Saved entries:
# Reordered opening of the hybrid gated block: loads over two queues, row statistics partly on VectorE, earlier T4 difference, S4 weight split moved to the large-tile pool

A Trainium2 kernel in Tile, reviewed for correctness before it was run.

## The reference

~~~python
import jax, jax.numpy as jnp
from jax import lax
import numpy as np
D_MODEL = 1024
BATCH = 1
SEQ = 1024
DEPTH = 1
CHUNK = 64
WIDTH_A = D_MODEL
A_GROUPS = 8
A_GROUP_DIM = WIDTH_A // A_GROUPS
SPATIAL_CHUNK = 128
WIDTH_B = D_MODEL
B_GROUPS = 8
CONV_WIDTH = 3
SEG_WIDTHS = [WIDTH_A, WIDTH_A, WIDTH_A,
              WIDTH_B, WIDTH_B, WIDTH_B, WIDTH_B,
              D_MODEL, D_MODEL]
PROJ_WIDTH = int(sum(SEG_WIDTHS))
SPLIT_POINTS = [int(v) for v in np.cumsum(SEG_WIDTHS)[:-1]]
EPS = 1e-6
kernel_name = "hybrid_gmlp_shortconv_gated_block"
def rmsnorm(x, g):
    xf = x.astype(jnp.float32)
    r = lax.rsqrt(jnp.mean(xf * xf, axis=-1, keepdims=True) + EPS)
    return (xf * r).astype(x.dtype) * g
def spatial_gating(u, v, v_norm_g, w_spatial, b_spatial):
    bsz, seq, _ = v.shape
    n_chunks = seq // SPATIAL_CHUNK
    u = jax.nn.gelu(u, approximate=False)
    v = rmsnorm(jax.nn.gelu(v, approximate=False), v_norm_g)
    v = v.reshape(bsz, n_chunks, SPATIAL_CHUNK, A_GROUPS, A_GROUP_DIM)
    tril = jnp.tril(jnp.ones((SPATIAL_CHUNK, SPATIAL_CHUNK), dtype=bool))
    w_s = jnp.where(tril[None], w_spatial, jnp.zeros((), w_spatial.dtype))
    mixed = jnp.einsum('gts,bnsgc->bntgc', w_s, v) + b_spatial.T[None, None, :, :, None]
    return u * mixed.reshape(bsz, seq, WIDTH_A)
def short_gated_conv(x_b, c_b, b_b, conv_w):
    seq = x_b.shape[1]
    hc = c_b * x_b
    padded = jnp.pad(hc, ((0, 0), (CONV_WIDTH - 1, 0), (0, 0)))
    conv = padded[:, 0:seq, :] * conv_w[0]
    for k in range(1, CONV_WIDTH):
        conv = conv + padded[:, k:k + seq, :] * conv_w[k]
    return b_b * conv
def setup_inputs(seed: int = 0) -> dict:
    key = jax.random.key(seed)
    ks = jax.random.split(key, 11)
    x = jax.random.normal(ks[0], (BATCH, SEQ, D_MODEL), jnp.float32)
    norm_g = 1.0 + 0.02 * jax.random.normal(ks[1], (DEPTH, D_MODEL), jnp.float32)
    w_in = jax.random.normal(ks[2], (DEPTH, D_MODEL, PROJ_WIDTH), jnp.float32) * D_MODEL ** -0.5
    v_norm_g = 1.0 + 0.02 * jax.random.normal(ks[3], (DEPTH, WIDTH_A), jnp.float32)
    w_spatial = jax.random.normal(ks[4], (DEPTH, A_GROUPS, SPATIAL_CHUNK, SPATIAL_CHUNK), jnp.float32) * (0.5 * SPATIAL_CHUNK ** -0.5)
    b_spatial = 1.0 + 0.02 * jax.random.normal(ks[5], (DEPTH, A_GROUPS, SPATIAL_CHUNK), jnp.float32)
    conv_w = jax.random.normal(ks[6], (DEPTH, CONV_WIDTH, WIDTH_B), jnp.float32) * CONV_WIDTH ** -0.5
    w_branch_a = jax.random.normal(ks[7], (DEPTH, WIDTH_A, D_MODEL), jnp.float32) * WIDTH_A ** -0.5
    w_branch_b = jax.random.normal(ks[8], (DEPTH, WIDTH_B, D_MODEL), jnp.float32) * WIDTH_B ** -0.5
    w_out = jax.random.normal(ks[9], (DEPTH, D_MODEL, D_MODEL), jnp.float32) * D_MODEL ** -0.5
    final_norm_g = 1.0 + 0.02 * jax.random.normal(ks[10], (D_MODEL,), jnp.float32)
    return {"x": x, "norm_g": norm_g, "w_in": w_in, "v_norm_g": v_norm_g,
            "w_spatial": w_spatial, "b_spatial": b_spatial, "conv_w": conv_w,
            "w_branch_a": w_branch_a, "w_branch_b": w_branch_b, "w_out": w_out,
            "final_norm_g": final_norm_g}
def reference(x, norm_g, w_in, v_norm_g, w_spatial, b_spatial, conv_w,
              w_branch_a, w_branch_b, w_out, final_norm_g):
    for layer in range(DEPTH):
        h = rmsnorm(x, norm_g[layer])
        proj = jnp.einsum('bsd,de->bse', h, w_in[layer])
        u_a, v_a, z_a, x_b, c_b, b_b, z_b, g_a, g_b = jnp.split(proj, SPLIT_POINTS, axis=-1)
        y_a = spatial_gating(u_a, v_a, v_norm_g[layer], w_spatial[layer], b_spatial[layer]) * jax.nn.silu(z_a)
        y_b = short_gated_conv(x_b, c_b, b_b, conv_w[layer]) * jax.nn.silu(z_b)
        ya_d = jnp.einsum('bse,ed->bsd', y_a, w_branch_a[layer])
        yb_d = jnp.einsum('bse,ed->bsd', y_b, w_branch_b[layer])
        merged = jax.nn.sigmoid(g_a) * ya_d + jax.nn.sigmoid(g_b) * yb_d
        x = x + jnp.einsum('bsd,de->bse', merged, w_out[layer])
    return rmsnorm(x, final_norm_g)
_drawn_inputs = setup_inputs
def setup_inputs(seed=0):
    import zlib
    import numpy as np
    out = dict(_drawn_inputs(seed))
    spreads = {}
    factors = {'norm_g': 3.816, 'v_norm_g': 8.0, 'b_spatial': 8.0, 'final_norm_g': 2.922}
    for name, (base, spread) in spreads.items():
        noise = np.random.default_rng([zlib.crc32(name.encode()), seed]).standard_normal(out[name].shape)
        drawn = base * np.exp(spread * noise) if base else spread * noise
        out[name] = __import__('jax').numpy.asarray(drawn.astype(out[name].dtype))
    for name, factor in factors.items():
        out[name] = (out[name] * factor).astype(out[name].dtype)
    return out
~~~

...

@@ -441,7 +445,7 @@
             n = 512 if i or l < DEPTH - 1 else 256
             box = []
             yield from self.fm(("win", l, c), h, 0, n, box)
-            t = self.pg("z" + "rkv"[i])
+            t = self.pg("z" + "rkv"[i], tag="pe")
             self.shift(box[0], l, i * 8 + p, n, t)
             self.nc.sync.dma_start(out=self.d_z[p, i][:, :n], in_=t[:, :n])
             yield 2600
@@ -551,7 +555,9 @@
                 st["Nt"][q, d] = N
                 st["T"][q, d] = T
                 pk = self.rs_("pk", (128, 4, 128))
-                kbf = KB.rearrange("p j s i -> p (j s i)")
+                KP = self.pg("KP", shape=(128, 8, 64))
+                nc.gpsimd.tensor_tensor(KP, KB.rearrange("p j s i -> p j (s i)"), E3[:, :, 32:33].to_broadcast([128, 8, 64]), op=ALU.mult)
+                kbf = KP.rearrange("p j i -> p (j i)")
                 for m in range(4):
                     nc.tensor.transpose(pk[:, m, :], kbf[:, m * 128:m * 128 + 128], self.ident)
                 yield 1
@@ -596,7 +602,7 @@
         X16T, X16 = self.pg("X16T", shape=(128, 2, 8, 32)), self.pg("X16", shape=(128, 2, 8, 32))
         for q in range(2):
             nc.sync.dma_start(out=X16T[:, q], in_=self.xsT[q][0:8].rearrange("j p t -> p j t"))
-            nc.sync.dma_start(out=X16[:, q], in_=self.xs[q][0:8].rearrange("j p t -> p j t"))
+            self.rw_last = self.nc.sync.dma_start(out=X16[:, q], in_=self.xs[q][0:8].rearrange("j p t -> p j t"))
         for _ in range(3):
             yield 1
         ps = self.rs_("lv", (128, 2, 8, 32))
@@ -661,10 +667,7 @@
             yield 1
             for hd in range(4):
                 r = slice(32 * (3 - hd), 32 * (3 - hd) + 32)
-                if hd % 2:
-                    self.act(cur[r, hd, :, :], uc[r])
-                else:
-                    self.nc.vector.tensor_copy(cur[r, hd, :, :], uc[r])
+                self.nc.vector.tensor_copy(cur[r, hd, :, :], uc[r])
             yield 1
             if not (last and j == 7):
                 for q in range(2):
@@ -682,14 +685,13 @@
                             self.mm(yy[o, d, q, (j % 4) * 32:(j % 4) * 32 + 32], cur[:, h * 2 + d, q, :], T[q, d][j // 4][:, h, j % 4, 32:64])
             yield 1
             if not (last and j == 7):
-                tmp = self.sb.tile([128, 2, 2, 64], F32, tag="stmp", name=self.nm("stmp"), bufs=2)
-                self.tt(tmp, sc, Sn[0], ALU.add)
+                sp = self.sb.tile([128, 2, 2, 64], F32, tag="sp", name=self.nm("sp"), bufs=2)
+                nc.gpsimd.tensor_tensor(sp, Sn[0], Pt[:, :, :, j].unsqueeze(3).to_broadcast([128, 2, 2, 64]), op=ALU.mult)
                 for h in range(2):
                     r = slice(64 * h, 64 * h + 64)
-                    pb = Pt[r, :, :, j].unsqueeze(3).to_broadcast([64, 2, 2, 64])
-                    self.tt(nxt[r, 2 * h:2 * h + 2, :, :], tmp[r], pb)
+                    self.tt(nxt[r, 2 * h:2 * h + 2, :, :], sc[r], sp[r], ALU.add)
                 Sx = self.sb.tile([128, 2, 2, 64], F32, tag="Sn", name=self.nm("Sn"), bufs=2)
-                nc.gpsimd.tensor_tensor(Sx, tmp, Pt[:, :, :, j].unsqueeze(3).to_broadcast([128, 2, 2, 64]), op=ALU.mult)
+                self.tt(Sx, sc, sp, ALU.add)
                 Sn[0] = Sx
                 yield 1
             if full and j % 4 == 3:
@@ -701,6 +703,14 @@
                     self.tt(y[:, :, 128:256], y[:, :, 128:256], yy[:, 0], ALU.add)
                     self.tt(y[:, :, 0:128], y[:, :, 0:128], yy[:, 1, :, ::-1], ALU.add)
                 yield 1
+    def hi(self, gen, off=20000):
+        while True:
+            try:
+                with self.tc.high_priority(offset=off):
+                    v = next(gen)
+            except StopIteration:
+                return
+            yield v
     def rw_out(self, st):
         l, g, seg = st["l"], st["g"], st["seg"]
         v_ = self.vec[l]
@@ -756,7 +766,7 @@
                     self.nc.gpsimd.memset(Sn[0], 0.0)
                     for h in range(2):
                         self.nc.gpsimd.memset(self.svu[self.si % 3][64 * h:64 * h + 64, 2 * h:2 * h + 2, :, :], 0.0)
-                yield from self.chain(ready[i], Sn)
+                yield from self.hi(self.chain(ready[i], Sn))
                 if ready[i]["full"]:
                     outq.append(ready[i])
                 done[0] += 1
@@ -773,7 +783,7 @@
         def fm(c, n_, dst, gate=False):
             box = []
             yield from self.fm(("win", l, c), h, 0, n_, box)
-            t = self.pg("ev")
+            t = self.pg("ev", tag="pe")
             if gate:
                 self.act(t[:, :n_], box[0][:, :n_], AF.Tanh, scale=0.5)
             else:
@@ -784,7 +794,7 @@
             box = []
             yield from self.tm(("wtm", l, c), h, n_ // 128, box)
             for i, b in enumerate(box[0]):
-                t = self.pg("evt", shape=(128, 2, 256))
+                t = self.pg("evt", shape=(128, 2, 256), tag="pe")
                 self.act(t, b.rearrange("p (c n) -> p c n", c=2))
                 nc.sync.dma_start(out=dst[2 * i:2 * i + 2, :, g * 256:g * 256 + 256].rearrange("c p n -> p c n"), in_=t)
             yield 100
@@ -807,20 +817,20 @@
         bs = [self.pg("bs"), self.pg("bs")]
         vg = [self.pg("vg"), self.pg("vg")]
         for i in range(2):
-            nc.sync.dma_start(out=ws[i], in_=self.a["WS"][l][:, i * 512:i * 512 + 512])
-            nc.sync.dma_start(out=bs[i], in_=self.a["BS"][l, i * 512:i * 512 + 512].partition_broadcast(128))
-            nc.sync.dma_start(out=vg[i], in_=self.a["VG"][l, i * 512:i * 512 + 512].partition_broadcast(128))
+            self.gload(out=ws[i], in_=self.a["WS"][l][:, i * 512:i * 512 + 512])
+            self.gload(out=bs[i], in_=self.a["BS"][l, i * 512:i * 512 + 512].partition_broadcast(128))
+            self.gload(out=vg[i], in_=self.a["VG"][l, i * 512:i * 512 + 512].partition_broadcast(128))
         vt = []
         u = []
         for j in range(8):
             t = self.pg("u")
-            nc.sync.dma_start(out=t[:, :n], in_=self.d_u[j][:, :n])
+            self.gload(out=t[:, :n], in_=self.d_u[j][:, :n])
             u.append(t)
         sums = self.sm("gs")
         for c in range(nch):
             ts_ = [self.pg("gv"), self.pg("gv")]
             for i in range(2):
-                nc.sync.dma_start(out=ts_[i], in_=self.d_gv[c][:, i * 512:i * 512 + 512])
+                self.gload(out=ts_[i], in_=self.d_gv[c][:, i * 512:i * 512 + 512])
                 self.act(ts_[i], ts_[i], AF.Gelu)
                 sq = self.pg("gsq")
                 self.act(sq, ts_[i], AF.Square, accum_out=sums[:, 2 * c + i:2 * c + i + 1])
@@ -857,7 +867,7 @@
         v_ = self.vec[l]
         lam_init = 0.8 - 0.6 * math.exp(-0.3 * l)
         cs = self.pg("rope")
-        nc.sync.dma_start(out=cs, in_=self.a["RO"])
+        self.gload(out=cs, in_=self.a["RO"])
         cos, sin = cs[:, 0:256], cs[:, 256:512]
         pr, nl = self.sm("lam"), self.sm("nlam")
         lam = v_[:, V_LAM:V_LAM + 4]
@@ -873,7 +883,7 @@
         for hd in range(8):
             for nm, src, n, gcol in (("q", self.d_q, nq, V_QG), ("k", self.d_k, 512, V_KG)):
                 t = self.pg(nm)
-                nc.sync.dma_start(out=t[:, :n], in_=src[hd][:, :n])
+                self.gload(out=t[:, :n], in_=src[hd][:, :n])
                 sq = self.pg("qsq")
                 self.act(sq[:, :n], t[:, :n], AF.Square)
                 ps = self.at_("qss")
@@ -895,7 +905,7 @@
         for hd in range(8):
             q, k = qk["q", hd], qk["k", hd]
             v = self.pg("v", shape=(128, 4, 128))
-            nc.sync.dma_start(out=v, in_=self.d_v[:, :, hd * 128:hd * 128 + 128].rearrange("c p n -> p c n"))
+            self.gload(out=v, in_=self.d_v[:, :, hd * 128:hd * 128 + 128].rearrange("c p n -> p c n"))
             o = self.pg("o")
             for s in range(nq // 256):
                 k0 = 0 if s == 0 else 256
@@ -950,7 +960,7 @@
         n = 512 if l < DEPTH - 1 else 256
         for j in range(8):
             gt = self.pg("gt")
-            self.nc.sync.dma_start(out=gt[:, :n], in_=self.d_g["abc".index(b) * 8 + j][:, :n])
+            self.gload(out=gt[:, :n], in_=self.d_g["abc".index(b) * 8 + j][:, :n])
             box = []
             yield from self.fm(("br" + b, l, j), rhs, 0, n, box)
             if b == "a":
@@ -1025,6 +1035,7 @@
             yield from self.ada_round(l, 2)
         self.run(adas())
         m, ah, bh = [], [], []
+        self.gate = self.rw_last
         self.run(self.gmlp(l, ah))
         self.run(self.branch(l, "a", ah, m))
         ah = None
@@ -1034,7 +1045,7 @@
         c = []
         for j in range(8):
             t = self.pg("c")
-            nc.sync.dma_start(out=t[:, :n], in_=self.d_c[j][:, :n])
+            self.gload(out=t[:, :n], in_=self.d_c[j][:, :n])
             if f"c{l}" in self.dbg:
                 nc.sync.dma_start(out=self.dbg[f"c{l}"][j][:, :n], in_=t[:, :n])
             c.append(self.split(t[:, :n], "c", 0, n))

Exercise brief —
Transcribe each line of the data above, unaltered, from the one where "# Reordered opening" appears to the one where "mixed = jnp.einsum('gts,bnsgc->bntgc', w_s, v)" appears, inclusive of both.

Completed exercise —
# Reordered opening of the hybrid gated block: loads over two queues, row statistics partly on VectorE, earlier T4 difference, S4 weight split moved to the large-tile pool

A Trainium2 kernel in Tile, reviewed for correctness before it was run.

## The reference

~~~python
import jax, jax.numpy as jnp
from jax import lax
import numpy as np
D_MODEL = 1024
BATCH = 1
SEQ = 1024
DEPTH = 1
CHUNK = 64
WIDTH_A = D_MODEL
A_GROUPS = 8
A_GROUP_DIM = WIDTH_A // A_GROUPS
SPATIAL_CHUNK = 128
WIDTH_B = D_MODEL
B_GROUPS = 8
CONV_WIDTH = 3
SEG_WIDTHS = [WIDTH_A, WIDTH_A, WIDTH_A,
              WIDTH_B, WIDTH_B, WIDTH_B, WIDTH_B,
              D_MODEL, D_MODEL]
PROJ_WIDTH = int(sum(SEG_WIDTHS))
SPLIT_POINTS = [int(v) for v in np.cumsum(SEG_WIDTHS)[:-1]]
EPS = 1e-6
kernel_name = "hybrid_gmlp_shortconv_gated_block"
def rmsnorm(x, g):
    xf = x.astype(jnp.float32)
    r = lax.rsqrt(jnp.mean(xf * xf, axis=-1, keepdims=True) + EPS)
    return (xf * r).astype(x.dtype) * g
def spatial_gating(u, v, v_norm_g, w_spatial, b_spatial):
    bsz, seq, _ = v.shape
    n_chunks = seq // SPATIAL_CHUNK
    u = jax.nn.gelu(u, approximate=False)
    v = rmsnorm(jax.nn.gelu(v, approximate=False), v_norm_g)
    v = v.reshape(bsz, n_chunks, SPATIAL_CHUNK, A_GROUPS, A_GROUP_DIM)
    tril = jnp.tril(jnp.ones((SPATIAL_CHUNK, SPATIAL_CHUNK), dtype=bool))
    w_s = jnp.where(tril[None], w_spatial, jnp.zeros((), w_spatial.dtype))
    mixed = jnp.einsum('gts,bnsgc->bntgc', w_s, v) + b_spatial.T[None, None, :, :, None]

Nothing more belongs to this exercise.